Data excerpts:
=======

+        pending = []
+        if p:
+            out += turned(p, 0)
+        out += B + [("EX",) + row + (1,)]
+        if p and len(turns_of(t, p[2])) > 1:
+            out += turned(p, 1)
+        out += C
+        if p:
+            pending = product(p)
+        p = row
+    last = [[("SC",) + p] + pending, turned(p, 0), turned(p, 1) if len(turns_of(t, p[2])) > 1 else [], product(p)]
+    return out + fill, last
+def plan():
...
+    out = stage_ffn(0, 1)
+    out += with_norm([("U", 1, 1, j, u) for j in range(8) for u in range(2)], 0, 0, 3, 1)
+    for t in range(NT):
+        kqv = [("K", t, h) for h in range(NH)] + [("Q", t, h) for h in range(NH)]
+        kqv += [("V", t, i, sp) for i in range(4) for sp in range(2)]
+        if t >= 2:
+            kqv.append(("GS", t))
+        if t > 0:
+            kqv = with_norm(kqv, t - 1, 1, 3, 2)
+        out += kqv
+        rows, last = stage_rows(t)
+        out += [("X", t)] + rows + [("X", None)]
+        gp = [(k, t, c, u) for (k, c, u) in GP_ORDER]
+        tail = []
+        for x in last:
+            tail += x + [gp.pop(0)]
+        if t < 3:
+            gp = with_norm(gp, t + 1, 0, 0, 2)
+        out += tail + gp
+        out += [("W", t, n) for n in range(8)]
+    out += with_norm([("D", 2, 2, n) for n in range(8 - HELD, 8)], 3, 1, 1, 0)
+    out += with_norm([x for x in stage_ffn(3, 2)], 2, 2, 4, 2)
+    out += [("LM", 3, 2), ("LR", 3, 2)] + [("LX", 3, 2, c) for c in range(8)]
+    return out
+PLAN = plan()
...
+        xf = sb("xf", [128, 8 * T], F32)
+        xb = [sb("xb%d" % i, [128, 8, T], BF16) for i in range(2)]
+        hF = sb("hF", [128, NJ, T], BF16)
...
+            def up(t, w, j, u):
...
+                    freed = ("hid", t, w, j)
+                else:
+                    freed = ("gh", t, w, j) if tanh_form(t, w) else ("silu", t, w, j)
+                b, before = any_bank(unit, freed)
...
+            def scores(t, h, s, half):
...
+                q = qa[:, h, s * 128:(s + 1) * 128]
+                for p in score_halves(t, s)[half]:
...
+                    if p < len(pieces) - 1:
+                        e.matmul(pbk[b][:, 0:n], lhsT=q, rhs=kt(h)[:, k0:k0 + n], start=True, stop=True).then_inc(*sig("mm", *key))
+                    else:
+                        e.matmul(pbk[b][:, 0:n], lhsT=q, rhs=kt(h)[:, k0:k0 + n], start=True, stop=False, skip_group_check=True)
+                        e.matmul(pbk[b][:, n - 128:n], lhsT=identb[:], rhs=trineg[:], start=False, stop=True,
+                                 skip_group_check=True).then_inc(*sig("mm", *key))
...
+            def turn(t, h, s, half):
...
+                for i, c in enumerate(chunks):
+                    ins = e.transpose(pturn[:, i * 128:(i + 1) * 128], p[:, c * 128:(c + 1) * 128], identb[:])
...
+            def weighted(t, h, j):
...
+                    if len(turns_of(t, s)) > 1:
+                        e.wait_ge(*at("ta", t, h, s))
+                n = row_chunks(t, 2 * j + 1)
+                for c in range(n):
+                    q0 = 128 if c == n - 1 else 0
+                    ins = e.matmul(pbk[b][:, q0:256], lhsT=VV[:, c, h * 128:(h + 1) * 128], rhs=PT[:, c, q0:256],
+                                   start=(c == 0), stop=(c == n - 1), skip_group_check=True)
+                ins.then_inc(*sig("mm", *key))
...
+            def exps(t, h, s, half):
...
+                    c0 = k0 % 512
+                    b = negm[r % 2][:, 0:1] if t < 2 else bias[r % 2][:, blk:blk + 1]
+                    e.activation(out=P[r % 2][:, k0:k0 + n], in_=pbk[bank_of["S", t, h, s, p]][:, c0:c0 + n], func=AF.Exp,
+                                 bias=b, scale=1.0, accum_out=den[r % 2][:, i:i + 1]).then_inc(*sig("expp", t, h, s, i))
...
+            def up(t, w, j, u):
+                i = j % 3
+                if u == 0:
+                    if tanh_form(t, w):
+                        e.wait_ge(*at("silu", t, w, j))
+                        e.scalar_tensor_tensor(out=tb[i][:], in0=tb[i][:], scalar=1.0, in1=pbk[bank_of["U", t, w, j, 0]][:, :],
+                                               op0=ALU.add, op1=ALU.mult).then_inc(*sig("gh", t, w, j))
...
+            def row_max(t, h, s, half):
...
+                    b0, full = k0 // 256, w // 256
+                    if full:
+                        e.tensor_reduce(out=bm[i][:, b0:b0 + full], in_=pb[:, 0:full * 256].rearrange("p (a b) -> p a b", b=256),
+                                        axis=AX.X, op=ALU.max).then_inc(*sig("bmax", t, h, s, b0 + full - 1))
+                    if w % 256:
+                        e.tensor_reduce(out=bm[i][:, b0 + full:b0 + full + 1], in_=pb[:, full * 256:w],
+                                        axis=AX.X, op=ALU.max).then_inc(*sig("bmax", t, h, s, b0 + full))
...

=======

• [Problem to solve] Count the lines above that contain "half" and reply with the figure alone.

• [Answer below] 5